**TASK DETAILS:** Set down the records that follow in full and without changes.
━━━ AVAILABLE RECORDS
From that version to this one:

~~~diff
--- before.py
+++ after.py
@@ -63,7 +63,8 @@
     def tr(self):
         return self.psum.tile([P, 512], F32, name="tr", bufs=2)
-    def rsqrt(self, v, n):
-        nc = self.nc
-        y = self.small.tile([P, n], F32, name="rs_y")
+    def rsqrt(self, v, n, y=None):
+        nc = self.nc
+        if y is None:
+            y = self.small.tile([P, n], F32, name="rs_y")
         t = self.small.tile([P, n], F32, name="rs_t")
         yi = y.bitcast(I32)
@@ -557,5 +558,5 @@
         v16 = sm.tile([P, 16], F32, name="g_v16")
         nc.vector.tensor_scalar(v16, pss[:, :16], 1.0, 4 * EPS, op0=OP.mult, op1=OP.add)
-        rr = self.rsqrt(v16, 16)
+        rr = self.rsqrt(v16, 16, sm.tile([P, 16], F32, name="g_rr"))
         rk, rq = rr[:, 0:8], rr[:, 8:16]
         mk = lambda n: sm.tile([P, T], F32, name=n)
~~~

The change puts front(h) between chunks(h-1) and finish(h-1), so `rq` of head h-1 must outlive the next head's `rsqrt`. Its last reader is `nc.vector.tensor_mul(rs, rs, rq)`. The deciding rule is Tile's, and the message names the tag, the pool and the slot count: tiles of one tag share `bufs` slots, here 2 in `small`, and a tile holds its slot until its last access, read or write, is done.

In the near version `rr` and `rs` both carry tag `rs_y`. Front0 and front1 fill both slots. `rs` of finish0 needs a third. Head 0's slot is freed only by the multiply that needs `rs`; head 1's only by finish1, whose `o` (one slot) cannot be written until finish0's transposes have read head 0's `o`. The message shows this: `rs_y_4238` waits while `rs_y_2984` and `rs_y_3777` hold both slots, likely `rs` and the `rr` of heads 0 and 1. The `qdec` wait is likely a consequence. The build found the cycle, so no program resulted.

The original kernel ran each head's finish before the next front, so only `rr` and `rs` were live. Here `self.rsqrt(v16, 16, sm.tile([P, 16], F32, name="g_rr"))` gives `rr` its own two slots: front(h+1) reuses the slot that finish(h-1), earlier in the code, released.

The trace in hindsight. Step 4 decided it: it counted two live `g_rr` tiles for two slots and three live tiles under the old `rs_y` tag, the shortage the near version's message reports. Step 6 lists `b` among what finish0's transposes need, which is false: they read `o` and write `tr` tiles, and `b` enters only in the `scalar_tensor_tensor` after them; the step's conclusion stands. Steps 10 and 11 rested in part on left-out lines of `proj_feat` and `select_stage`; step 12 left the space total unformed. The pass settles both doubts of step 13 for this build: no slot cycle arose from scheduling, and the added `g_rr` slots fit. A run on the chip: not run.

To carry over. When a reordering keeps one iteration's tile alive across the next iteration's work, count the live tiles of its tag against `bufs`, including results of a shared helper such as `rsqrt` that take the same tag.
━━━━━━
**FINAL ANSWER:**
From that version to this one:

~~~diff
--- before.py
+++ after.py
@@ -63,7 +63,8 @@
     def tr(self):
         return self.psum.tile([P, 512], F32, name="tr", bufs=2)
-    def rsqrt(self, v, n):
-        nc = self.nc
-        y = self.small.tile([P, n], F32, name="rs_y")
+    def rsqrt(self, v, n, y=None):
+        nc = self.nc
+        if y is None:
+            y = self.small.tile([P, n], F32, name="rs_y")
         t = self.small.tile([P, n], F32, name="rs_t")
         yi = y.bitcast(I32)
@@ -557,5 +558,5 @@
         v16 = sm.tile([P, 16], F32, name="g_v16")
         nc.vector.tensor_scalar(v16, pss[:, :16], 1.0, 4 * EPS, op0=OP.mult, op1=OP.add)
-        rr = self.rsqrt(v16, 16)
+        rr = self.rsqrt(v16, 16, sm.tile([P, 16], F32, name="g_rr"))
         rk, rq = rr[:, 0:8], rr[:, 8:16]
         mk = lambda n: sm.tile([P, T], F32, name=n)
~~~

The change puts front(h) between chunks(h-1) and finish(h-1), so `rq` of head h-1 must outlive the next head's `rsqrt`. Its last reader is `nc.vector.tensor_mul(rs, rs, rq)`. The deciding rule is Tile's, and the message names the tag, the pool and the slot count: tiles of one tag share `bufs` slots, here 2 in `small`, and a tile holds its slot until its last access, read or write, is done.

In the near version `rr` and `rs` both carry tag `rs_y`. Front0 and front1 fill both slots. `rs` of finish0 needs a third. Head 0's slot is freed only by the multiply that needs `rs`; head 1's only by finish1, whose `o` (one slot) cannot be written until finish0's transposes have read head 0's `o`. The message shows this: `rs_y_4238` waits while `rs_y_2984` and `rs_y_3777` hold both slots, likely `rs` and the `rr` of heads 0 and 1. The `qdec` wait is likely a consequence. The build found the cycle, so no program resulted.

The original kernel ran each head's finish before the next front, so only `rr` and `rs` were live. Here `self.rsqrt(v16, 16, sm.tile([P, 16], F32, name="g_rr"))` gives `rr` its own two slots: front(h+1) reuses the slot that finish(h-1), earlier in the code, released.

The trace in hindsight. Step 4 decided it: it counted two live `g_rr` tiles for two slots and three live tiles under the old `rs_y` tag, the shortage the near version's message reports. Step 6 lists `b` among what finish0's transposes need, which is false: they read `o` and write `tr` tiles, and `b` enters only in the `scalar_tensor_tensor` after them; the step's conclusion stands. Steps 10 and 11 rested in part on left-out lines of `proj_feat` and `select_stage`; step 12 left the space total unformed. The pass settles both doubts of step 13 for this build: no slot cycle arose from scheduling, and the added `g_rr` slots fit. A run on the chip: not run.

To carry over. When a reordering keeps one iteration's tile alive across the next iteration's work, count the live tiles of its tag against `bufs`, including results of a shared helper such as `rsqrt` that take the same tag.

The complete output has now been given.